*** Begin section ***

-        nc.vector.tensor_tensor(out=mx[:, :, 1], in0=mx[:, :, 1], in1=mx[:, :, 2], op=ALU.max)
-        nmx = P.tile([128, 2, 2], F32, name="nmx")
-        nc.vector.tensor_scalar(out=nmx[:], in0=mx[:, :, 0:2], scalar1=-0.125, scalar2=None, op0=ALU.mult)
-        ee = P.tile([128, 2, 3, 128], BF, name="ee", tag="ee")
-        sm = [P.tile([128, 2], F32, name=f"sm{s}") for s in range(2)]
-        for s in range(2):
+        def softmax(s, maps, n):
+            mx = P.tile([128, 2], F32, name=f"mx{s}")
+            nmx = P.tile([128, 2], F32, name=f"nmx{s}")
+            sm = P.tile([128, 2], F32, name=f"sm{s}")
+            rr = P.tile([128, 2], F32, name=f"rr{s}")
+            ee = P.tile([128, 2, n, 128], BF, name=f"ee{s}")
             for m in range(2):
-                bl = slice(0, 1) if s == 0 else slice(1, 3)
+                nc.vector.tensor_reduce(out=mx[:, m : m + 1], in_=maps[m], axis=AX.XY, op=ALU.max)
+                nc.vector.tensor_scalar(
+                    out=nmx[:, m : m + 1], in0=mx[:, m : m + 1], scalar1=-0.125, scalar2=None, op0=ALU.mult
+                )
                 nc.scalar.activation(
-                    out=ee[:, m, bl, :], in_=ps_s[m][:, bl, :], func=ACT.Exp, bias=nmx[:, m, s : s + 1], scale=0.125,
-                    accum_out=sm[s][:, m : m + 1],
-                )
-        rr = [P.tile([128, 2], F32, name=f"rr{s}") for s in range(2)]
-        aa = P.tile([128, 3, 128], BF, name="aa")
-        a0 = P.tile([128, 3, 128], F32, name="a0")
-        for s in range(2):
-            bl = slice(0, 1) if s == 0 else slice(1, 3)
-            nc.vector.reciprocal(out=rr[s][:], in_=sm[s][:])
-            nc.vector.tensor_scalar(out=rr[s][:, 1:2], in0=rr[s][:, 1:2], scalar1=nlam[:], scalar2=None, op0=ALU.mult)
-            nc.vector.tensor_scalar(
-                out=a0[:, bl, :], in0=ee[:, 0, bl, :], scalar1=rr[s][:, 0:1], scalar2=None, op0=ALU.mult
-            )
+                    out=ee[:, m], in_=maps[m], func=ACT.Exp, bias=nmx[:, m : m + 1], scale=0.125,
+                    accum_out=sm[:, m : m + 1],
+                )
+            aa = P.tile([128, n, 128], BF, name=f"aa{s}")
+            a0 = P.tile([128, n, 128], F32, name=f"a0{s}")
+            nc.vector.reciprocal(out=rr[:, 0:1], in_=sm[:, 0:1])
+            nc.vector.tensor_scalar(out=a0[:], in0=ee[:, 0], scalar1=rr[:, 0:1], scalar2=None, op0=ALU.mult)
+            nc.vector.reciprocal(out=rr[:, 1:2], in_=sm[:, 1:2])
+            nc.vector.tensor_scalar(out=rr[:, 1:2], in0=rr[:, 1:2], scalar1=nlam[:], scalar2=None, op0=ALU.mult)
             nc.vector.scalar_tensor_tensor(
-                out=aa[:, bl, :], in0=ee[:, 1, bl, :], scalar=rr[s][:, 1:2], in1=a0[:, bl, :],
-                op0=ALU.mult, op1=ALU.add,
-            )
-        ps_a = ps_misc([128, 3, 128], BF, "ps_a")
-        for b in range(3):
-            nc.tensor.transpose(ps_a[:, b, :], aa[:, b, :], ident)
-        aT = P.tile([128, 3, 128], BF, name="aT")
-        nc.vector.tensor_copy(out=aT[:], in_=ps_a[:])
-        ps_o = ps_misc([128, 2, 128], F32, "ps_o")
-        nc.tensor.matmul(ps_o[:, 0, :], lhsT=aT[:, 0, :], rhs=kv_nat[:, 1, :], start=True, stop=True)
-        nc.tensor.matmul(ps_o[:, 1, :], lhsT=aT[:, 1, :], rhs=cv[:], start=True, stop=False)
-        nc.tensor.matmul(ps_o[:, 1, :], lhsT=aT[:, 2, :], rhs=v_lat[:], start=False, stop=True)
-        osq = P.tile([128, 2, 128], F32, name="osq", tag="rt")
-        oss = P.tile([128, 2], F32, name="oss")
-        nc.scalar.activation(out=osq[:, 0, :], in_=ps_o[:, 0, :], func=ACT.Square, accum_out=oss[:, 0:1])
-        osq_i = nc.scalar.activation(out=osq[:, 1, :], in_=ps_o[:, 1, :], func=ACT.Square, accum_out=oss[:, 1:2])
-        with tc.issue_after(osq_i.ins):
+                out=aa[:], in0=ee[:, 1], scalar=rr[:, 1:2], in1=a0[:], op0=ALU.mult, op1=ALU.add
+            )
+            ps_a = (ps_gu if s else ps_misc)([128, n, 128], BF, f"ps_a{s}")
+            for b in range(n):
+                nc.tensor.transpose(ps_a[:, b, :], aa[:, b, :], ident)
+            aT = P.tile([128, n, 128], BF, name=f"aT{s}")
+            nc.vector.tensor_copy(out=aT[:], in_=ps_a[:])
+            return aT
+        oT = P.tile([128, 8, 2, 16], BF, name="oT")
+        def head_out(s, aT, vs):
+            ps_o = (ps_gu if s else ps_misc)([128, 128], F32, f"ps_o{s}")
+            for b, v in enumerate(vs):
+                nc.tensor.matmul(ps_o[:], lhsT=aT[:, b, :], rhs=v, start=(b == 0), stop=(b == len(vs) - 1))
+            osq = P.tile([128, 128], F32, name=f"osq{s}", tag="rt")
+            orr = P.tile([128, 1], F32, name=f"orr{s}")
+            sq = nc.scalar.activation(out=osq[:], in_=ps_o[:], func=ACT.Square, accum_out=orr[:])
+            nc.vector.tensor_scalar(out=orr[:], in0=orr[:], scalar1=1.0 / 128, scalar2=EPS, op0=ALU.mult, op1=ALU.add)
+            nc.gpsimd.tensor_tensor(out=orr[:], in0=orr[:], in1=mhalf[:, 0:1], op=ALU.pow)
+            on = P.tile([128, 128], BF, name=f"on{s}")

*** End section ***

= Task prompt =
Your answer must be the full set of records above, reproduced exactly.

= Written answer =
-        nc.vector.tensor_tensor(out=mx[:, :, 1], in0=mx[:, :, 1], in1=mx[:, :, 2], op=ALU.max)
-        nmx = P.tile([128, 2, 2], F32, name="nmx")
-        nc.vector.tensor_scalar(out=nmx[:], in0=mx[:, :, 0:2], scalar1=-0.125, scalar2=None, op0=ALU.mult)
-        ee = P.tile([128, 2, 3, 128], BF, name="ee", tag="ee")
-        sm = [P.tile([128, 2], F32, name=f"sm{s}") for s in range(2)]
-        for s in range(2):
+        def softmax(s, maps, n):
+            mx = P.tile([128, 2], F32, name=f"mx{s}")
+            nmx = P.tile([128, 2], F32, name=f"nmx{s}")
+            sm = P.tile([128, 2], F32, name=f"sm{s}")
+            rr = P.tile([128, 2], F32, name=f"rr{s}")
+            ee = P.tile([128, 2, n, 128], BF, name=f"ee{s}")
             for m in range(2):
-                bl = slice(0, 1) if s == 0 else slice(1, 3)
+                nc.vector.tensor_reduce(out=mx[:, m : m + 1], in_=maps[m], axis=AX.XY, op=ALU.max)
+                nc.vector.tensor_scalar(
+                    out=nmx[:, m : m + 1], in0=mx[:, m : m + 1], scalar1=-0.125, scalar2=None, op0=ALU.mult
+                )
                 nc.scalar.activation(
-                    out=ee[:, m, bl, :], in_=ps_s[m][:, bl, :], func=ACT.Exp, bias=nmx[:, m, s : s + 1], scale=0.125,
-                    accum_out=sm[s][:, m : m + 1],
-                )
-        rr = [P.tile([128, 2], F32, name=f"rr{s}") for s in range(2)]
-        aa = P.tile([128, 3, 128], BF, name="aa")
-        a0 = P.tile([128, 3, 128], F32, name="a0")
-        for s in range(2):
-            bl = slice(0, 1) if s == 0 else slice(1, 3)
-            nc.vector.reciprocal(out=rr[s][:], in_=sm[s][:])
-            nc.vector.tensor_scalar(out=rr[s][:, 1:2], in0=rr[s][:, 1:2], scalar1=nlam[:], scalar2=None, op0=ALU.mult)
-            nc.vector.tensor_scalar(
-                out=a0[:, bl, :], in0=ee[:, 0, bl, :], scalar1=rr[s][:, 0:1], scalar2=None, op0=ALU.mult
-            )
+                    out=ee[:, m], in_=maps[m], func=ACT.Exp, bias=nmx[:, m : m + 1], scale=0.125,
+                    accum_out=sm[:, m : m + 1],
+                )
+            aa = P.tile([128, n, 128], BF, name=f"aa{s}")
+            a0 = P.tile([128, n, 128], F32, name=f"a0{s}")
+            nc.vector.reciprocal(out=rr[:, 0:1], in_=sm[:, 0:1])
+            nc.vector.tensor_scalar(out=a0[:], in0=ee[:, 0], scalar1=rr[:, 0:1], scalar2=None, op0=ALU.mult)
+            nc.vector.reciprocal(out=rr[:, 1:2], in_=sm[:, 1:2])
+            nc.vector.tensor_scalar(out=rr[:, 1:2], in0=rr[:, 1:2], scalar1=nlam[:], scalar2=None, op0=ALU.mult)
             nc.vector.scalar_tensor_tensor(
-                out=aa[:, bl, :], in0=ee[:, 1, bl, :], scalar=rr[s][:, 1:2], in1=a0[:, bl, :],
-                op0=ALU.mult, op1=ALU.add,
-            )
-        ps_a = ps_misc([128, 3, 128], BF, "ps_a")
-        for b in range(3):
-            nc.tensor.transpose(ps_a[:, b, :], aa[:, b, :], ident)
-        aT = P.tile([128, 3, 128], BF, name="aT")
-        nc.vector.tensor_copy(out=aT[:], in_=ps_a[:])
-        ps_o = ps_misc([128, 2, 128], F32, "ps_o")
-        nc.tensor.matmul(ps_o[:, 0, :], lhsT=aT[:, 0, :], rhs=kv_nat[:, 1, :], start=True, stop=True)
-        nc.tensor.matmul(ps_o[:, 1, :], lhsT=aT[:, 1, :], rhs=cv[:], start=True, stop=False)
-        nc.tensor.matmul(ps_o[:, 1, :], lhsT=aT[:, 2, :], rhs=v_lat[:], start=False, stop=True)
-        osq = P.tile([128, 2, 128], F32, name="osq", tag="rt")
-        oss = P.tile([128, 2], F32, name="oss")
-        nc.scalar.activation(out=osq[:, 0, :], in_=ps_o[:, 0, :], func=ACT.Square, accum_out=oss[:, 0:1])
-        osq_i = nc.scalar.activation(out=osq[:, 1, :], in_=ps_o[:, 1, :], func=ACT.Square, accum_out=oss[:, 1:2])
-        with tc.issue_after(osq_i.ins):
+                out=aa[:], in0=ee[:, 1], scalar=rr[:, 1:2], in1=a0[:], op0=ALU.mult, op1=ALU.add
+            )
+            ps_a = (ps_gu if s else ps_misc)([128, n, 128], BF, f"ps_a{s}")
+            for b in range(n):
+                nc.tensor.transpose(ps_a[:, b, :], aa[:, b, :], ident)
+            aT = P.tile([128, n, 128], BF, name=f"aT{s}")
+            nc.vector.tensor_copy(out=aT[:], in_=ps_a[:])
+            return aT
+        oT = P.tile([128, 8, 2, 16], BF, name="oT")
+        def head_out(s, aT, vs):
+            ps_o = (ps_gu if s else ps_misc)([128, 128], F32, f"ps_o{s}")
+            for b, v in enumerate(vs):
+                nc.tensor.matmul(ps_o[:], lhsT=aT[:, b, :], rhs=v, start=(b == 0), stop=(b == len(vs) - 1))
+            osq = P.tile([128, 128], F32, name=f"osq{s}", tag="rt")
+            orr = P.tile([128, 1], F32, name=f"orr{s}")
+            sq = nc.scalar.activation(out=osq[:], in_=ps_o[:], func=ACT.Square, accum_out=orr[:])
+            nc.vector.tensor_scalar(out=orr[:], in0=orr[:], scalar1=1.0 / 128, scalar2=EPS, op0=ALU.mult, op1=ALU.add)
+            nc.gpsimd.tensor_tensor(out=orr[:], in0=orr[:], in1=mhalf[:, 0:1], op=ALU.pow)
+            on = P.tile([128, 128], BF, name=f"on{s}")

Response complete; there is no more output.